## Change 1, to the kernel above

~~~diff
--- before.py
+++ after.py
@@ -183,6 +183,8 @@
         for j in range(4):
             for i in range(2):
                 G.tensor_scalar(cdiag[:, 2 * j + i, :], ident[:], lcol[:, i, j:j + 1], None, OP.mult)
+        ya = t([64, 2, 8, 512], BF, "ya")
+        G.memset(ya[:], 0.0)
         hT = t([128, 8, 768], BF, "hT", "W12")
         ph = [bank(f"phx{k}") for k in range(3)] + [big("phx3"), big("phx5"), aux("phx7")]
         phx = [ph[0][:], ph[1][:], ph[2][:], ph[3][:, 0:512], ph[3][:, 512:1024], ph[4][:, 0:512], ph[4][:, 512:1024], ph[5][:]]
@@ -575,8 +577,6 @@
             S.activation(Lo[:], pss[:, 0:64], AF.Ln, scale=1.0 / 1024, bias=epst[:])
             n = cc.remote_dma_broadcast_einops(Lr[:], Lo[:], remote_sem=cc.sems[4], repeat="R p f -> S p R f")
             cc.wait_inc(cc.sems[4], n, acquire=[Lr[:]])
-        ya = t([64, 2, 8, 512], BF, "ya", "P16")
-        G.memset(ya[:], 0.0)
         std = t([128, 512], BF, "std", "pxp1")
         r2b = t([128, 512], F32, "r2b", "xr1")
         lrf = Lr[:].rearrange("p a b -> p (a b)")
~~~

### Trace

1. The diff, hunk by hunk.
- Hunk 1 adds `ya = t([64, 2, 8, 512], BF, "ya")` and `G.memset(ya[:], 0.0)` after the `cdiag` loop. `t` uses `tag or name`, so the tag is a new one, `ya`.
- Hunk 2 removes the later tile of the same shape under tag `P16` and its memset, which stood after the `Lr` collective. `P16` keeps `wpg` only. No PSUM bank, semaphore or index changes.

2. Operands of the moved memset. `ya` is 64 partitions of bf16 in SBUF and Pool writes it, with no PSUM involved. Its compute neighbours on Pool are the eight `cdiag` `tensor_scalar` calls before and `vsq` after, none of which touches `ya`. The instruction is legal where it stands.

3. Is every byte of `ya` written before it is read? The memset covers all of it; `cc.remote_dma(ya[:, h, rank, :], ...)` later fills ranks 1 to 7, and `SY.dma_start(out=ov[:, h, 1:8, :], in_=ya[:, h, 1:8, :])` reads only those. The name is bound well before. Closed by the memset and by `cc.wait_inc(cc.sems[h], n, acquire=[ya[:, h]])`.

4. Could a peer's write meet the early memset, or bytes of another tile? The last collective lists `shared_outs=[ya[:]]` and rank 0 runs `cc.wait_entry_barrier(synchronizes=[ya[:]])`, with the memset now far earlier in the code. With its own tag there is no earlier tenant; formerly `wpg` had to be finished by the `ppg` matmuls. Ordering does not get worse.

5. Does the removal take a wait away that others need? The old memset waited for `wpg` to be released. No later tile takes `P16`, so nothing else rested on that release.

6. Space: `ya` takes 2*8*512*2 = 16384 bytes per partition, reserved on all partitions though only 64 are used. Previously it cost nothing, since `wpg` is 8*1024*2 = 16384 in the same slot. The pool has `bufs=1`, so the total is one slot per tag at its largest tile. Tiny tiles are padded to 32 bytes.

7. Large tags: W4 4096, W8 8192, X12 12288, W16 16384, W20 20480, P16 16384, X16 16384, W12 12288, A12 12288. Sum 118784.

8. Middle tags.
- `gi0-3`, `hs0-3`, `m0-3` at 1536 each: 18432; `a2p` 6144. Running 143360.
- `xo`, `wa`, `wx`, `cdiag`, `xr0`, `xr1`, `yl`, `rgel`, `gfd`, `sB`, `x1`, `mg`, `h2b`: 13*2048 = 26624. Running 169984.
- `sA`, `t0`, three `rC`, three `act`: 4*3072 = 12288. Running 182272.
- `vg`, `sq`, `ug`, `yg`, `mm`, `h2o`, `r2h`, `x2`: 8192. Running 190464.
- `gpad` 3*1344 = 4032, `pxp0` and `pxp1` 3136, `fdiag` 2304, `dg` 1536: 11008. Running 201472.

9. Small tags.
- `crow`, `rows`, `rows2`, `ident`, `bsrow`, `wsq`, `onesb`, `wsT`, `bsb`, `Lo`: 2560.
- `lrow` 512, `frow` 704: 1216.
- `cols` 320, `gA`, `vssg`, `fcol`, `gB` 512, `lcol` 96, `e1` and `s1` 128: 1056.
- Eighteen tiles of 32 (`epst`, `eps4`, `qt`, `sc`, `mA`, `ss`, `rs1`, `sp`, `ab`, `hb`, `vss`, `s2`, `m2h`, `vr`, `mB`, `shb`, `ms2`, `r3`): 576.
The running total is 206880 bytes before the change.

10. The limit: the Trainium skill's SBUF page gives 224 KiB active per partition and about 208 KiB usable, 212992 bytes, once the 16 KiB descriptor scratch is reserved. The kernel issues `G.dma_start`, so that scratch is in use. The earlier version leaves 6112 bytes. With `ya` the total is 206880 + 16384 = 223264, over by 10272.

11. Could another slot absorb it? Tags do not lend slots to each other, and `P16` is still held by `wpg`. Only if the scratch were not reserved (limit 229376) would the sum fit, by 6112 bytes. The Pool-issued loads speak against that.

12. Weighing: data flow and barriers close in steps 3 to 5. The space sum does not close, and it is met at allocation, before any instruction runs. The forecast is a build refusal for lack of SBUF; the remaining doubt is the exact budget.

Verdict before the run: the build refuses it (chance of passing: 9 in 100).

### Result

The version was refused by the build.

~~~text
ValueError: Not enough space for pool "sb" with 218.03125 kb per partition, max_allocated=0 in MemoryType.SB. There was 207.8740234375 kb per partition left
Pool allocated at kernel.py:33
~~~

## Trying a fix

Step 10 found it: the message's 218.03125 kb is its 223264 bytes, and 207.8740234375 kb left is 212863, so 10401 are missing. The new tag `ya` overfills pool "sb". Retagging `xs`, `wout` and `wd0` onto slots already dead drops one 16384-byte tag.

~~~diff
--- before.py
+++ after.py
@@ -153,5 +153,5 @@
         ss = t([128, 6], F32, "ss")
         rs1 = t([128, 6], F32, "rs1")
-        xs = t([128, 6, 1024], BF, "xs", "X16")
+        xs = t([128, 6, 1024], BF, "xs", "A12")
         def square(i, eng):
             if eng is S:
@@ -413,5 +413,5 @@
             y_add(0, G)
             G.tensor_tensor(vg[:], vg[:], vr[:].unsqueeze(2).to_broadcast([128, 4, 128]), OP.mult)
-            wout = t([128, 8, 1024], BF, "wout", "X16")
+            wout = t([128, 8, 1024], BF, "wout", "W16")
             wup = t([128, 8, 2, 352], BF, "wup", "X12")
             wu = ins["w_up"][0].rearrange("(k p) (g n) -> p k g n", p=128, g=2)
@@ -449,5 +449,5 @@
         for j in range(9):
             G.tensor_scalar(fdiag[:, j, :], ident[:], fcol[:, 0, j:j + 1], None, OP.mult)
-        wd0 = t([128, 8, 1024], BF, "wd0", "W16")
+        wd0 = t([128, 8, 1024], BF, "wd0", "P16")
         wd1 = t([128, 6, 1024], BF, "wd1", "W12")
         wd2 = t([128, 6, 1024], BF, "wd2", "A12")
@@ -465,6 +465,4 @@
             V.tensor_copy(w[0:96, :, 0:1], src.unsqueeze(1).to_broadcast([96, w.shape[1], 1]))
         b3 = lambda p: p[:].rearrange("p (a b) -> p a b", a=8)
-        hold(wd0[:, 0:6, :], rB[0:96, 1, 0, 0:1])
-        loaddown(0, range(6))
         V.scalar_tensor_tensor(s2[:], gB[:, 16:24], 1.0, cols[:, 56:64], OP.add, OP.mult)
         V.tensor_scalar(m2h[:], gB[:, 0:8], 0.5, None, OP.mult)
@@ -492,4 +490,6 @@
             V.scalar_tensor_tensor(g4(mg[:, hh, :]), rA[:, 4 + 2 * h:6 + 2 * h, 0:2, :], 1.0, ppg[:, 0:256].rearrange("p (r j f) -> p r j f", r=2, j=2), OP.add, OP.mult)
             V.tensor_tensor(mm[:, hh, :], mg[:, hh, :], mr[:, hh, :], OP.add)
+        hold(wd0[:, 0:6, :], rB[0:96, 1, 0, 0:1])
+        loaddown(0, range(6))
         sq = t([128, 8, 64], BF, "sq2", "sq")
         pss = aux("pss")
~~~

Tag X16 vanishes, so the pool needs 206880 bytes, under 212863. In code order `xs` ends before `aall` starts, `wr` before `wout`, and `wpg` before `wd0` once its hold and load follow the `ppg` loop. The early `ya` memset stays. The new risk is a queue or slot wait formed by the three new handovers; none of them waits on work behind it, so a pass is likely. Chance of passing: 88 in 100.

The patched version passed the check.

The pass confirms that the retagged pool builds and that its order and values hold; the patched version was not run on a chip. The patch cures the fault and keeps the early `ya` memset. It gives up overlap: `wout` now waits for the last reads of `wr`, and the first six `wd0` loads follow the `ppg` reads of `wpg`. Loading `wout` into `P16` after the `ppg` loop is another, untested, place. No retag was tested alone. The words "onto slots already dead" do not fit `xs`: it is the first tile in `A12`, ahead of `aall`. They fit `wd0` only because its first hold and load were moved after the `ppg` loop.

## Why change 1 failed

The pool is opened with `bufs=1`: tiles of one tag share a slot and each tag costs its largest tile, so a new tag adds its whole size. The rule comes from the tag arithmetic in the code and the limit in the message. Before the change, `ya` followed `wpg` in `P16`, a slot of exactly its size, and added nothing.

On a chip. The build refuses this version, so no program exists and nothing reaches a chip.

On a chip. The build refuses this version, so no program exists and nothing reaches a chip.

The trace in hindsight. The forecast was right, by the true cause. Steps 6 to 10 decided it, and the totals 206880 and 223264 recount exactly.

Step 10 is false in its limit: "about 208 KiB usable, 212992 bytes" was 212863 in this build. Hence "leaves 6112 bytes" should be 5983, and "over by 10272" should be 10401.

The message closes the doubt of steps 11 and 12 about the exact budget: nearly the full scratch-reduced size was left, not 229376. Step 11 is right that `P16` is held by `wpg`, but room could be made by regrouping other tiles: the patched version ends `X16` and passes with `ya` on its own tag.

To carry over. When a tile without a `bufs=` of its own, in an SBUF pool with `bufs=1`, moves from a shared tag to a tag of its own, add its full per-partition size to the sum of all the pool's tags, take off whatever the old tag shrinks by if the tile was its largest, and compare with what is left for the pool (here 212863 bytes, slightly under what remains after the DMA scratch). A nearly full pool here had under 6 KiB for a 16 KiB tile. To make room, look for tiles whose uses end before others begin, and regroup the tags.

===============

* [Work instruction]: Transcribe the records above from the line holding "-183,6 +183,8 @@" down to the line holding "k in range(3)]", inclusive, without adding anything.

* [Exercise solution]:
@@ -183,6 +183,8 @@
         for j in range(4):
             for i in range(2):
                 G.tensor_scalar(cdiag[:, 2 * j + i, :], ident[:], lcol[:, i, j:j + 1], None, OP.mult)
+        ya = t([64, 2, 8, 512], BF, "ya")
+        G.memset(ya[:], 0.0)
         hT = t([128, 8, 768], BF, "hT", "W12")
         ph = [bank(f"phx{k}") for k in range(3)] + [big("phx3"), big("phx5"), aux("phx7")]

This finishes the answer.